== ASSIGNED TASK ==
Only lines containing the string "loads" belong in the answer; find them in the records and copy them.

━━━ SOURCE DATA

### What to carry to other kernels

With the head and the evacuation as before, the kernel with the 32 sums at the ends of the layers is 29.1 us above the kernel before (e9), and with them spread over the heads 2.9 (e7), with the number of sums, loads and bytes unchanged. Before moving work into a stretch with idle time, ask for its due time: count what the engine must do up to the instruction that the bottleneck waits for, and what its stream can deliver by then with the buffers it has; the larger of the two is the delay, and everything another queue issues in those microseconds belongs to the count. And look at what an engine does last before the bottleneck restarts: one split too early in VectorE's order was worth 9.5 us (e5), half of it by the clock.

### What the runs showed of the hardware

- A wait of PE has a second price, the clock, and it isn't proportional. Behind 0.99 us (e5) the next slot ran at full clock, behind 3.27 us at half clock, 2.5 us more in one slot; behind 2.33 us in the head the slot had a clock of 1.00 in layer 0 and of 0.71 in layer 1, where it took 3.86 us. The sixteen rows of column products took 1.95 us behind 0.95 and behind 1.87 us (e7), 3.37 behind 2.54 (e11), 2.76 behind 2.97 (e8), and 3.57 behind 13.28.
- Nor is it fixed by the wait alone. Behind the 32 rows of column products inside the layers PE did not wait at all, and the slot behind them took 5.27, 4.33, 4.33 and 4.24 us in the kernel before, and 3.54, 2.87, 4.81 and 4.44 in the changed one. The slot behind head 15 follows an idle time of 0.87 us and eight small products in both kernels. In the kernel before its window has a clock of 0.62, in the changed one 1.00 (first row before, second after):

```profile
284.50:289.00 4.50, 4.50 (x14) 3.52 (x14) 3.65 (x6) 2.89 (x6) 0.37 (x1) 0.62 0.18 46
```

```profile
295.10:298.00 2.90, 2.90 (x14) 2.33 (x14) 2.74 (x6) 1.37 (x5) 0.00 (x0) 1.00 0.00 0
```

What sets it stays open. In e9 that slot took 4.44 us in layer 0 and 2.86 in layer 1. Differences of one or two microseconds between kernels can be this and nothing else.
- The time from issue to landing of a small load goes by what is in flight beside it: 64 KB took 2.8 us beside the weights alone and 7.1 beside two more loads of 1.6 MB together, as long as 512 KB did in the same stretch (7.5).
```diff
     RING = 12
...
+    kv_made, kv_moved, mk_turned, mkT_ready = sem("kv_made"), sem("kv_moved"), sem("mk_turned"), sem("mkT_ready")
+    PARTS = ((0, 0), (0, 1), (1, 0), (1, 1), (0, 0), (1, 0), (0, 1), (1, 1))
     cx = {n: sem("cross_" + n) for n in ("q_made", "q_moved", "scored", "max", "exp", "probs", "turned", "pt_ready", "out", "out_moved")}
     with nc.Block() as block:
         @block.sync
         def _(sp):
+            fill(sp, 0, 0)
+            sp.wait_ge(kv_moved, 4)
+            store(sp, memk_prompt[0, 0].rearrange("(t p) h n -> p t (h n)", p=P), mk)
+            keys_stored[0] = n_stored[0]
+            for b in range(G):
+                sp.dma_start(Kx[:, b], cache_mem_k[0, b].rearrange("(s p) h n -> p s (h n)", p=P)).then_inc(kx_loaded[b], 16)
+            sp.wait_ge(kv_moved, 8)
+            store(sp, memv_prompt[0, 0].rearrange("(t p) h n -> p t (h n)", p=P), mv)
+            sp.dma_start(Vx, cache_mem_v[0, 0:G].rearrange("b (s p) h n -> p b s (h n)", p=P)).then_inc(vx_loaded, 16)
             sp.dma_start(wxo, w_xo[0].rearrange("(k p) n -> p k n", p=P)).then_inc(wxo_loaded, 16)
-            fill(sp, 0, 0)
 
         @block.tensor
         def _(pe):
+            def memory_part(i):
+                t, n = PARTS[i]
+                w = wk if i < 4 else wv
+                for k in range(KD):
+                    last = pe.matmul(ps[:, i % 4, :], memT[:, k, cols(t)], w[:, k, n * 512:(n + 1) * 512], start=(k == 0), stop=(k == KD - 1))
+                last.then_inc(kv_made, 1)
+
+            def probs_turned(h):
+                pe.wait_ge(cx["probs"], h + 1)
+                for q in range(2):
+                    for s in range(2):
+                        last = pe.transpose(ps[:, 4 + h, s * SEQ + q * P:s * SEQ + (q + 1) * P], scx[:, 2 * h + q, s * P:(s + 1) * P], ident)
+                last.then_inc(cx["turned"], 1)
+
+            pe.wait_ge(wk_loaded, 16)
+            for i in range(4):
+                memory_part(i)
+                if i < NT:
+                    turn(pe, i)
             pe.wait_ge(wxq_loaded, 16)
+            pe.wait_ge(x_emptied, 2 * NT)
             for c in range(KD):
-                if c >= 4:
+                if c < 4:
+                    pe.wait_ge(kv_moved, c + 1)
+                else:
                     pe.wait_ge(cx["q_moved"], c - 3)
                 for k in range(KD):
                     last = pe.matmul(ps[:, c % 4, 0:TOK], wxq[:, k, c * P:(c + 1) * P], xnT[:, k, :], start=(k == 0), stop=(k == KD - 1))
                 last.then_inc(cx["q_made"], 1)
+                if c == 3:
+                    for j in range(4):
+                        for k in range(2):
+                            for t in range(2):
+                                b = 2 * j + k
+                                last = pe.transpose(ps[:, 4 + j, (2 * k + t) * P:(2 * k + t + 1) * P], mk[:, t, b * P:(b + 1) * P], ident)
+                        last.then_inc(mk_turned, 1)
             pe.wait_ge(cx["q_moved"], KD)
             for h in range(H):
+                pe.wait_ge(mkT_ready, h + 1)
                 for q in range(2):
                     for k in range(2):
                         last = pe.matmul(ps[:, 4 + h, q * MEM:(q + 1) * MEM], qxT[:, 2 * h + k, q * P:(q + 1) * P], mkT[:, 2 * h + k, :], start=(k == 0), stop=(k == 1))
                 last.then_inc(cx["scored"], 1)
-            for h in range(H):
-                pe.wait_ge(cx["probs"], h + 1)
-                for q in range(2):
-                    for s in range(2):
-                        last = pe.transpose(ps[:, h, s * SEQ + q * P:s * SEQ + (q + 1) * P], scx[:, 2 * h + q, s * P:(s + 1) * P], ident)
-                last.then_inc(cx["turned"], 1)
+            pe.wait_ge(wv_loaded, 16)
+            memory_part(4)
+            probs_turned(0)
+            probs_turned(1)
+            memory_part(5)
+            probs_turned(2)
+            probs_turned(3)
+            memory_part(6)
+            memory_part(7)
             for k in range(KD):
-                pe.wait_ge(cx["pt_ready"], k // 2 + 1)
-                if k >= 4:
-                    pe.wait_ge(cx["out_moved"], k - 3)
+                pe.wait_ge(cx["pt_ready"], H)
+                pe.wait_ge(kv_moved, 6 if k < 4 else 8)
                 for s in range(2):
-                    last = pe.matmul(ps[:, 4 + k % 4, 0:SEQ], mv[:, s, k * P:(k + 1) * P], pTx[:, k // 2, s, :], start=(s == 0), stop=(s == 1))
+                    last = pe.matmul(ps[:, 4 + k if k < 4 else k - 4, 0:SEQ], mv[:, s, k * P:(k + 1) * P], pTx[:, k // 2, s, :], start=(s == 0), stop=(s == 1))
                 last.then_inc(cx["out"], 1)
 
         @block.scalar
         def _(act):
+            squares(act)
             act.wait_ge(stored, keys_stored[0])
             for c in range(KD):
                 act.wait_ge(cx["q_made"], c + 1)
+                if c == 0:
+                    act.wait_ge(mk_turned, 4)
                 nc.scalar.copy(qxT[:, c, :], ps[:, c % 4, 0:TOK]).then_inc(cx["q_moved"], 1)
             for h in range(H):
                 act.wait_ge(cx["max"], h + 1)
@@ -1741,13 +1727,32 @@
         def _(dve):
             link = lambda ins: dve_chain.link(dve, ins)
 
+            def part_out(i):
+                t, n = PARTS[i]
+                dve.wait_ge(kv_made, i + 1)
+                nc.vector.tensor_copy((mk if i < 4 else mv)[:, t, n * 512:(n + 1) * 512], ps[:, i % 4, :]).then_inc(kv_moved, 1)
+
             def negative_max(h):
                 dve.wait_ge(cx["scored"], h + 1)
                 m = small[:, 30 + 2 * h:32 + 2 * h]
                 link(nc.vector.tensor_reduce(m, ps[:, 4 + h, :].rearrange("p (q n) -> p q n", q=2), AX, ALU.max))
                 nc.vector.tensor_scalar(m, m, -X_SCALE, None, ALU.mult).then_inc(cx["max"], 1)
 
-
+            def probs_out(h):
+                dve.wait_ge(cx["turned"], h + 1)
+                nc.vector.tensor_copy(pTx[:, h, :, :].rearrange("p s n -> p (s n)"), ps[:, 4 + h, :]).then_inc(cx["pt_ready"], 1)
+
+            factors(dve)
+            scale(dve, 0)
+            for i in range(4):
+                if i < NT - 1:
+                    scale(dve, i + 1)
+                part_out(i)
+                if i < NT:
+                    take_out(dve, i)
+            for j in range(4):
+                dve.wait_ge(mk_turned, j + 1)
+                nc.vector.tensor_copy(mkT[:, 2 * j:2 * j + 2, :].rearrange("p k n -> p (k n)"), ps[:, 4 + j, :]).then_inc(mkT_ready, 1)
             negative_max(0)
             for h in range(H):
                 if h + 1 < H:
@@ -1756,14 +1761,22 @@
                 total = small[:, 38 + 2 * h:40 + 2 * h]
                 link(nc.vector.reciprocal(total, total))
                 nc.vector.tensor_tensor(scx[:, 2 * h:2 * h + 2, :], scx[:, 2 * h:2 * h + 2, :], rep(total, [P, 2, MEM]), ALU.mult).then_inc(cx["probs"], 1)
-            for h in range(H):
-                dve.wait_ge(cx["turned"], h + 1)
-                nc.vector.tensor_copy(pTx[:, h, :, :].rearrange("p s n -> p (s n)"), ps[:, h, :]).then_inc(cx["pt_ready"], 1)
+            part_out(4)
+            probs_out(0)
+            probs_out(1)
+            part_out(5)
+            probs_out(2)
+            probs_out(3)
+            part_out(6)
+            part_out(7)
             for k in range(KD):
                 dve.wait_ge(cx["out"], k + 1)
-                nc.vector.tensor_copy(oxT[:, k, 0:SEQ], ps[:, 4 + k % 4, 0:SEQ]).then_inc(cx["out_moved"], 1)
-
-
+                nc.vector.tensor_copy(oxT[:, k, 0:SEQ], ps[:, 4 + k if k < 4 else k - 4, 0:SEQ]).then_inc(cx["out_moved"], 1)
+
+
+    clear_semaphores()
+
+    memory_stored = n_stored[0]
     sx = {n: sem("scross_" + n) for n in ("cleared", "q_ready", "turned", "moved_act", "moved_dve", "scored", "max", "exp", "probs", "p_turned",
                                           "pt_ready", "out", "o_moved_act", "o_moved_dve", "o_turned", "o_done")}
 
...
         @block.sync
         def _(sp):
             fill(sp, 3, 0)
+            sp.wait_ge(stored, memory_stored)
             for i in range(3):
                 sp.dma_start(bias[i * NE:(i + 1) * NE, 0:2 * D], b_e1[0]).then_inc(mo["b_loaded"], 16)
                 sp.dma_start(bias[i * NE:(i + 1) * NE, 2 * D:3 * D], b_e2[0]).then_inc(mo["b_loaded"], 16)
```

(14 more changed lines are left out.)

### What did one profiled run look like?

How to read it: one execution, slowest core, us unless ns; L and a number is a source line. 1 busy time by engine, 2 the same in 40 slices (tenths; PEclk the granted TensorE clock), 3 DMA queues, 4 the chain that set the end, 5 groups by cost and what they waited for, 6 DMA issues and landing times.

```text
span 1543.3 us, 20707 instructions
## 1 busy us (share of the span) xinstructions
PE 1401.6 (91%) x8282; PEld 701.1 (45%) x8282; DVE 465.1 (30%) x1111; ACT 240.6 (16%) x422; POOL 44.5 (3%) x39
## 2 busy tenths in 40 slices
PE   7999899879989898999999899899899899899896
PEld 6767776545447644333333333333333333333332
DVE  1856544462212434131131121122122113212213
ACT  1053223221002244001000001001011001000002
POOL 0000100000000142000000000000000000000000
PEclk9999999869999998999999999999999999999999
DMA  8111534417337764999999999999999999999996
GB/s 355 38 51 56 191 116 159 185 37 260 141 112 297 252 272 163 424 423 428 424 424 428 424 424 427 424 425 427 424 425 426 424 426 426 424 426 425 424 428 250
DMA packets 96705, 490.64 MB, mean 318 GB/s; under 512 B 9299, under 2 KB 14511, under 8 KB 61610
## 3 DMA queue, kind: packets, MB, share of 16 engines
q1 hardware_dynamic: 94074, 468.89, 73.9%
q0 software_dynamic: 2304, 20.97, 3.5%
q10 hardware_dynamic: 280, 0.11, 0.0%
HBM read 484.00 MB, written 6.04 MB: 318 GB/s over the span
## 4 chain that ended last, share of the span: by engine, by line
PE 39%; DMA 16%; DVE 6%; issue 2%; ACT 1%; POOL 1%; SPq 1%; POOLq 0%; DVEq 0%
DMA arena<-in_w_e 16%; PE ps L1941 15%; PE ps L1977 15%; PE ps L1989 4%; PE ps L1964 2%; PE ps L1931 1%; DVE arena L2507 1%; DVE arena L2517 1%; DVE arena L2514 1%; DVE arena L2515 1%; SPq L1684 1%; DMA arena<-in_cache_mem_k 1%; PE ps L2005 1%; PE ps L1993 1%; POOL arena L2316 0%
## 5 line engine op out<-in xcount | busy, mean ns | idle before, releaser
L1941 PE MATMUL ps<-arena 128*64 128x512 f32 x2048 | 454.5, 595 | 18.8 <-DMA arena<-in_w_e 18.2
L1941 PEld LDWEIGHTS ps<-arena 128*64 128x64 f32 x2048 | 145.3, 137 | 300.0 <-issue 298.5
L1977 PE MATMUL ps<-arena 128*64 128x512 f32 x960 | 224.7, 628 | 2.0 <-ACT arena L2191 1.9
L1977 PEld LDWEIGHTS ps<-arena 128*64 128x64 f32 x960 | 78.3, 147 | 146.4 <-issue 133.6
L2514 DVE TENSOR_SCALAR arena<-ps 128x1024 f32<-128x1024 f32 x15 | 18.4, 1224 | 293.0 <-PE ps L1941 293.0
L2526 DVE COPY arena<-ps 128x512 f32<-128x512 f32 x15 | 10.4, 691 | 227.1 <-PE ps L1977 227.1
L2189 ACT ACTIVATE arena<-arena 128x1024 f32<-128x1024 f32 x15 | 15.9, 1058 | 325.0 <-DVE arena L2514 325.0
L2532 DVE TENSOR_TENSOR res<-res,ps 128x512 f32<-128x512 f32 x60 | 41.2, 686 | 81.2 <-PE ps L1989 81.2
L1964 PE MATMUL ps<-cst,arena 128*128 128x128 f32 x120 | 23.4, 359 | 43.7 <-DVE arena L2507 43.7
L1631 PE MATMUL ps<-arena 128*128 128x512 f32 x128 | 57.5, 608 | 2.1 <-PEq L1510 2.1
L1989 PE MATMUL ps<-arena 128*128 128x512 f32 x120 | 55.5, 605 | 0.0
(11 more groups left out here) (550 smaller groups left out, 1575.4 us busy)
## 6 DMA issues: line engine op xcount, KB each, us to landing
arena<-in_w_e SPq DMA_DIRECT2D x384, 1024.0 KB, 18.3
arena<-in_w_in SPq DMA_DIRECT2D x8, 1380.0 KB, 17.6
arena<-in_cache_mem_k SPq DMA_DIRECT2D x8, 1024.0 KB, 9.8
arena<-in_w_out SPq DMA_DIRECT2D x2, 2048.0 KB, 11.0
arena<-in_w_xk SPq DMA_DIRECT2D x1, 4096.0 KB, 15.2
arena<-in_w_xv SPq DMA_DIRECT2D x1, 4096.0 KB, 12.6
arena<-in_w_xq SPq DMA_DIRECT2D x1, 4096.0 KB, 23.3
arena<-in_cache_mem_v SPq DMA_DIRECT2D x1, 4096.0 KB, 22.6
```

━━━━━━

== WRITTEN SOLUTION ==
With the head and the evacuation as before, the kernel with the 32 sums at the ends of the layers is 29.1 us above the kernel before (e9), and with them spread over the heads 2.9 (e7), with the number of sums, loads and bytes unchanged. Before moving work into a stretch with idle time, ask for its due time: count what the engine must do up to the instruction that the bottleneck waits for, and what its stream can deliver by then with the buffers it has; the larger of the two is the delay, and everything another queue issues in those microseconds belongs to the count. And look at what an engine does last before the bottleneck restarts: one split too early in VectorE's order was worth 9.5 us (e5), half of it by the clock.
- The time from issue to landing of a small load goes by what is in flight beside it: 64 KB took 2.8 us beside the weights alone and 7.1 beside two more loads of 1.6 MB together, as long as 512 KB did in the same stretch (7.5).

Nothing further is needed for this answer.